**TASK**
From the records below, return every line containing the word "lines".

**DATA PROVIDED**
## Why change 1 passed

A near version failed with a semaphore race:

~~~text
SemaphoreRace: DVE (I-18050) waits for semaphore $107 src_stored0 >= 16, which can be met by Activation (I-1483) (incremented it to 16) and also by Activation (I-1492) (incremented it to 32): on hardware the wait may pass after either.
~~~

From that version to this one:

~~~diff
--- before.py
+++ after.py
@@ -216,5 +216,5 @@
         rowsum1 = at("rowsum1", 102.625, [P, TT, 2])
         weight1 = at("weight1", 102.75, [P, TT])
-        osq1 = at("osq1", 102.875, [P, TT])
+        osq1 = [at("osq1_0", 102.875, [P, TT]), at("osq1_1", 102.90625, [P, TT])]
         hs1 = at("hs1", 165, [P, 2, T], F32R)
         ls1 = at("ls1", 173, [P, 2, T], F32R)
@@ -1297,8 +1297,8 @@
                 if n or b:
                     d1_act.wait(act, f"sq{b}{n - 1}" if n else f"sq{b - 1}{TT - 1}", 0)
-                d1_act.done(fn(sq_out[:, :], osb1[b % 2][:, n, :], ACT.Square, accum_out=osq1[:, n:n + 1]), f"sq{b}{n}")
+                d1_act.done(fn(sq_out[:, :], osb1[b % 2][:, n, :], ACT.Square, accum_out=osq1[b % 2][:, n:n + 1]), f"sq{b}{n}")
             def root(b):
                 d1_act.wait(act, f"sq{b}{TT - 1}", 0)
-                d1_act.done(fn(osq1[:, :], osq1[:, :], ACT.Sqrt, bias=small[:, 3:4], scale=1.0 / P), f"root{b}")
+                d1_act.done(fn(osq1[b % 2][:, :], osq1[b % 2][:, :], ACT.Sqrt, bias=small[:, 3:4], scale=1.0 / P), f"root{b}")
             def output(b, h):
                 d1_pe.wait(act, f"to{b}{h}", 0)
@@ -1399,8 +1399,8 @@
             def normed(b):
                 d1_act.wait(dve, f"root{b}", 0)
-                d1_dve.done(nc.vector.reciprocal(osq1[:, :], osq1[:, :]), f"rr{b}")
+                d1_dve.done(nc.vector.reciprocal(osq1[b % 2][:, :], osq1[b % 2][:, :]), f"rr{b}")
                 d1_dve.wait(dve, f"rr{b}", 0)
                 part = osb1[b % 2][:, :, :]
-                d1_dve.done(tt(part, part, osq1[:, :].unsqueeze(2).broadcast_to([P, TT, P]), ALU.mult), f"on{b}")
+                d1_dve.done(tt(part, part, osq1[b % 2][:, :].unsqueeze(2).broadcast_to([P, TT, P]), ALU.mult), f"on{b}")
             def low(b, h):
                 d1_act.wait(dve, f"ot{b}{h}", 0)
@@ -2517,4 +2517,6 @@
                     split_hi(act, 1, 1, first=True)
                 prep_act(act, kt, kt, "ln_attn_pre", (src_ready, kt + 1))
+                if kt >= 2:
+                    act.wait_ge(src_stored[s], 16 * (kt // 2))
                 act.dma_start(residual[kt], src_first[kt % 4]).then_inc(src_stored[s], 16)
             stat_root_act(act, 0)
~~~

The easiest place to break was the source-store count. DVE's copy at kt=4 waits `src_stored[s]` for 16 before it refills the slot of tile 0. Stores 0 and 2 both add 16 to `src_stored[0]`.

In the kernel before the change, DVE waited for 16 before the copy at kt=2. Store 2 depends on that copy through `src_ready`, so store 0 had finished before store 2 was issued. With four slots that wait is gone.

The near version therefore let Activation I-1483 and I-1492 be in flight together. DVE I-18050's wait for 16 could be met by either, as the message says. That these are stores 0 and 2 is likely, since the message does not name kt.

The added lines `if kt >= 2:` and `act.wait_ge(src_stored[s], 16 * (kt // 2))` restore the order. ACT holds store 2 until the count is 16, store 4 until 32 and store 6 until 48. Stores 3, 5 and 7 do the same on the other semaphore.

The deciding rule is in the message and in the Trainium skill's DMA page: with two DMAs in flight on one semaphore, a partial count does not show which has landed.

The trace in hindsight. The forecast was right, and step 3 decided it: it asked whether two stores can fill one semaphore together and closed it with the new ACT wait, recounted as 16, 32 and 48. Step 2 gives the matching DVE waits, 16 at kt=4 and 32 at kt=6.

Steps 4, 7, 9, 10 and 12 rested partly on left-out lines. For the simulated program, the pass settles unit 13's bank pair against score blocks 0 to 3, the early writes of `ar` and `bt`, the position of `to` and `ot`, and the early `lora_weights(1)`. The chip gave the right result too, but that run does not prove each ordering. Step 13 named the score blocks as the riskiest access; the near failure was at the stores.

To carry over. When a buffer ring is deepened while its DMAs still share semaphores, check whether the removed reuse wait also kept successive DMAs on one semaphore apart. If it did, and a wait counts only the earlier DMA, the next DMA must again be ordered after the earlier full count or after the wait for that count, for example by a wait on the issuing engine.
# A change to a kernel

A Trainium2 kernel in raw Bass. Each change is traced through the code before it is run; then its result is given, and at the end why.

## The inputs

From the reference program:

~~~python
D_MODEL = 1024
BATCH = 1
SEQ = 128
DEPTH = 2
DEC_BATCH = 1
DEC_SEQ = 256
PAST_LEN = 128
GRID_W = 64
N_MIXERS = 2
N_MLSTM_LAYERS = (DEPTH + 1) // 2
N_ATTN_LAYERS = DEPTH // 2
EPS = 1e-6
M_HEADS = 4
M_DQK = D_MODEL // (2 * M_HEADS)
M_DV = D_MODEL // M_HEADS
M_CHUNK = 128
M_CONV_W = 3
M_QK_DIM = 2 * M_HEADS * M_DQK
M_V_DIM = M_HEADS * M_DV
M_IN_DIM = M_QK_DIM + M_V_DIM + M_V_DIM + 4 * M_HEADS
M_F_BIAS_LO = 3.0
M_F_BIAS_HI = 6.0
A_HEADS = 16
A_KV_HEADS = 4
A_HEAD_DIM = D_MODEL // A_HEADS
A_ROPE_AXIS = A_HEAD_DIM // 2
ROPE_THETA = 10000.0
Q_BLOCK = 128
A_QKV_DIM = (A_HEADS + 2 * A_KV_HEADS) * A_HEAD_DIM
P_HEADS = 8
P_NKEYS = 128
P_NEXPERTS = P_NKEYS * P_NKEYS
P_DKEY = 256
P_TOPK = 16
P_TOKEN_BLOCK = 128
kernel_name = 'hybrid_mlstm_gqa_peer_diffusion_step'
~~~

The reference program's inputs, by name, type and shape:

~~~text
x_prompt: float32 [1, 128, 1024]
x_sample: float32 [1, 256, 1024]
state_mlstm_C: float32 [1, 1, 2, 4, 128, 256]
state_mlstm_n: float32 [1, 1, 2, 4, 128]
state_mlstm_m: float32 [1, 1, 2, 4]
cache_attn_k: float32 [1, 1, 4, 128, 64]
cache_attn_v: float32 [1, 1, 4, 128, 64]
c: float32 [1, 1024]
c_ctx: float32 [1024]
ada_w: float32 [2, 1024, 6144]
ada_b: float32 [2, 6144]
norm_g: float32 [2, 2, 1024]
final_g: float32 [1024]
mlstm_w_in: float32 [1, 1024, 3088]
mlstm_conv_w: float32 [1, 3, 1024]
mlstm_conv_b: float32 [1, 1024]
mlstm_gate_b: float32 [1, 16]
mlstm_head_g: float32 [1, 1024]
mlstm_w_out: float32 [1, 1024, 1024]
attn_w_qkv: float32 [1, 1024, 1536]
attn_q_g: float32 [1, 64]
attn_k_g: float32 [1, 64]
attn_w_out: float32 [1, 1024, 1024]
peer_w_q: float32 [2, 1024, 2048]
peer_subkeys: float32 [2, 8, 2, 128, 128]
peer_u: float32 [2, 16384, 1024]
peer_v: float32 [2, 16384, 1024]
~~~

**THE ANSWER**
The added lines `if kt >= 2:` and `act.wait_ge(src_stored[s], 16 * (kt // 2))` restore the order. ACT holds store 2 until the count is 16, store 4 until 32 and store 6 until 48. Stores 3, 5 and 7 do the same on the other semaphore.
Steps 4, 7, 9, 10 and 12 rested partly on left-out lines. For the simulated program, the pass settles unit 13's bank pair against score blocks 0 to 3, the early writes of `ar` and `bt`, the position of `to` and `ot`, and the early `lora_weights(1)`. The chip gave the right result too, but that run does not prove each ordering. Step 13 named the score blocks as the riskiest access; the near failure was at the stores.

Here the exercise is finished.